→ **AIM OF THE TASK**
Copy out the entries that come next, exactly.

→ **DATASET ENTRIES**
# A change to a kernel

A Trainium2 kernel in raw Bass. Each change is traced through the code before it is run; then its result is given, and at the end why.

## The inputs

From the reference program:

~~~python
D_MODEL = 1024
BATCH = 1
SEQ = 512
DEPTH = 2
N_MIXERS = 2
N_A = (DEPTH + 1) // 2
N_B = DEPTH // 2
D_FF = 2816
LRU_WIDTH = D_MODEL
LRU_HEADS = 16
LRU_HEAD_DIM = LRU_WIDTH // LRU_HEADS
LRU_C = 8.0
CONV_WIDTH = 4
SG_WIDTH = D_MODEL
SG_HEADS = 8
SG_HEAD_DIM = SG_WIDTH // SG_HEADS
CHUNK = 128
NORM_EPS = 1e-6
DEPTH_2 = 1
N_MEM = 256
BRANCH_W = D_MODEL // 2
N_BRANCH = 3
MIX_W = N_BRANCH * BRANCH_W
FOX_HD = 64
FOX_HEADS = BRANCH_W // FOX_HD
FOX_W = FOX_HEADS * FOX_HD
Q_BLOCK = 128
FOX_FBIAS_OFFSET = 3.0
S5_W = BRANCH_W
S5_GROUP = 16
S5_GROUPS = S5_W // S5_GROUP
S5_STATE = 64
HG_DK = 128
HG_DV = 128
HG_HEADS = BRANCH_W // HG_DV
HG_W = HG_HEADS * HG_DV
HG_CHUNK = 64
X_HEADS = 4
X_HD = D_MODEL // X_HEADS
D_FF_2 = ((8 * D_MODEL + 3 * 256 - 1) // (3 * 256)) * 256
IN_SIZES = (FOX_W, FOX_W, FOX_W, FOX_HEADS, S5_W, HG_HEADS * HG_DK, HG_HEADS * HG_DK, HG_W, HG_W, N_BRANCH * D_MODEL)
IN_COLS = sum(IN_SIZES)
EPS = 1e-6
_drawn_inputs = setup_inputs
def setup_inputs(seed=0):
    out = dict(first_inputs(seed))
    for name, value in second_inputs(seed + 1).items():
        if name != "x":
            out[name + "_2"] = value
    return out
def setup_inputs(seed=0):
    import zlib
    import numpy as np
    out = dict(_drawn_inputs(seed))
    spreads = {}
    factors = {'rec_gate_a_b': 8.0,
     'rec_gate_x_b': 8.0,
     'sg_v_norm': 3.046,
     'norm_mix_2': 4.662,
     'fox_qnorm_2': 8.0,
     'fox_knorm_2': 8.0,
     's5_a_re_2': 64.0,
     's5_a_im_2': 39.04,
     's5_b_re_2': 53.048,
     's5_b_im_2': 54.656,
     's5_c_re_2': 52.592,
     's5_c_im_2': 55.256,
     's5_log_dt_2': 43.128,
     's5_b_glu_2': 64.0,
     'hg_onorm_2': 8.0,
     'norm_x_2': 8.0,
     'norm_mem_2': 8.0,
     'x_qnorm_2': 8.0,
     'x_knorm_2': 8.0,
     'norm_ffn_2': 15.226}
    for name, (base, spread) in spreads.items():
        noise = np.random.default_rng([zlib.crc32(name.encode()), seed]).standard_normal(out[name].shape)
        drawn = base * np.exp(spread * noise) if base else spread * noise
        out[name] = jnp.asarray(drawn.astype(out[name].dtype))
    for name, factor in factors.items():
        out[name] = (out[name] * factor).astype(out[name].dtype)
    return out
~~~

→ **RESULT FOR THIS TASK**
# A change to a kernel

A Trainium2 kernel in raw Bass. Each change is traced through the code before it is run; then its result is given, and at the end why.

## The inputs

From the reference program:

~~~python
D_MODEL = 1024
BATCH = 1
SEQ = 512
DEPTH = 2
N_MIXERS = 2
N_A = (DEPTH + 1) // 2
N_B = DEPTH // 2
D_FF = 2816
LRU_WIDTH = D_MODEL
LRU_HEADS = 16
LRU_HEAD_DIM = LRU_WIDTH // LRU_HEADS
LRU_C = 8.0
CONV_WIDTH = 4
SG_WIDTH = D_MODEL
SG_HEADS = 8
SG_HEAD_DIM = SG_WIDTH // SG_HEADS
CHUNK = 128
NORM_EPS = 1e-6
DEPTH_2 = 1
N_MEM = 256
BRANCH_W = D_MODEL // 2
N_BRANCH = 3
MIX_W = N_BRANCH * BRANCH_W
FOX_HD = 64
FOX_HEADS = BRANCH_W // FOX_HD
FOX_W = FOX_HEADS * FOX_HD
Q_BLOCK = 128
FOX_FBIAS_OFFSET = 3.0
S5_W = BRANCH_W
S5_GROUP = 16
S5_GROUPS = S5_W // S5_GROUP
S5_STATE = 64
HG_DK = 128
HG_DV = 128
HG_HEADS = BRANCH_W // HG_DV
HG_W = HG_HEADS * HG_DV
HG_CHUNK = 64
X_HEADS = 4
X_HD = D_MODEL // X_HEADS
D_FF_2 = ((8 * D_MODEL + 3 * 256 - 1) // (3 * 256)) * 256
IN_SIZES = (FOX_W, FOX_W, FOX_W, FOX_HEADS, S5_W, HG_HEADS * HG_DK, HG_HEADS * HG_DK, HG_W, HG_W, N_BRANCH * D_MODEL)
IN_COLS = sum(IN_SIZES)
EPS = 1e-6
_drawn_inputs = setup_inputs
def setup_inputs(seed=0):
    out = dict(first_inputs(seed))
    for name, value in second_inputs(seed + 1).items():
        if name != "x":
            out[name + "_2"] = value
    return out
def setup_inputs(seed=0):
    import zlib
    import numpy as np
    out = dict(_drawn_inputs(seed))
    spreads = {}
    factors = {'rec_gate_a_b': 8.0,
     'rec_gate_x_b': 8.0,
     'sg_v_norm': 3.046,
     'norm_mix_2': 4.662,
     'fox_qnorm_2': 8.0,
     'fox_knorm_2': 8.0,
     's5_a_re_2': 64.0,
     's5_a_im_2': 39.04,
     's5_b_re_2': 53.048,
     's5_b_im_2': 54.656,
     's5_c_re_2': 52.592,
     's5_c_im_2': 55.256,
     's5_log_dt_2': 43.128,
     's5_b_glu_2': 64.0,
     'hg_onorm_2': 8.0,
     'norm_x_2': 8.0,
     'norm_mem_2': 8.0,
     'x_qnorm_2': 8.0,
     'x_knorm_2': 8.0,
     'norm_ffn_2': 15.226}
    for name, (base, spread) in spreads.items():
        noise = np.random.default_rng([zlib.crc32(name.encode()), seed]).standard_normal(out[name].shape)
        drawn = base * np.exp(spread * noise) if base else spread * noise
        out[name] = jnp.asarray(drawn.astype(out[name].dtype))
    for name, factor in factors.items():
        out[name] = (out[name] * factor).astype(out[name].dtype)
    return out
~~~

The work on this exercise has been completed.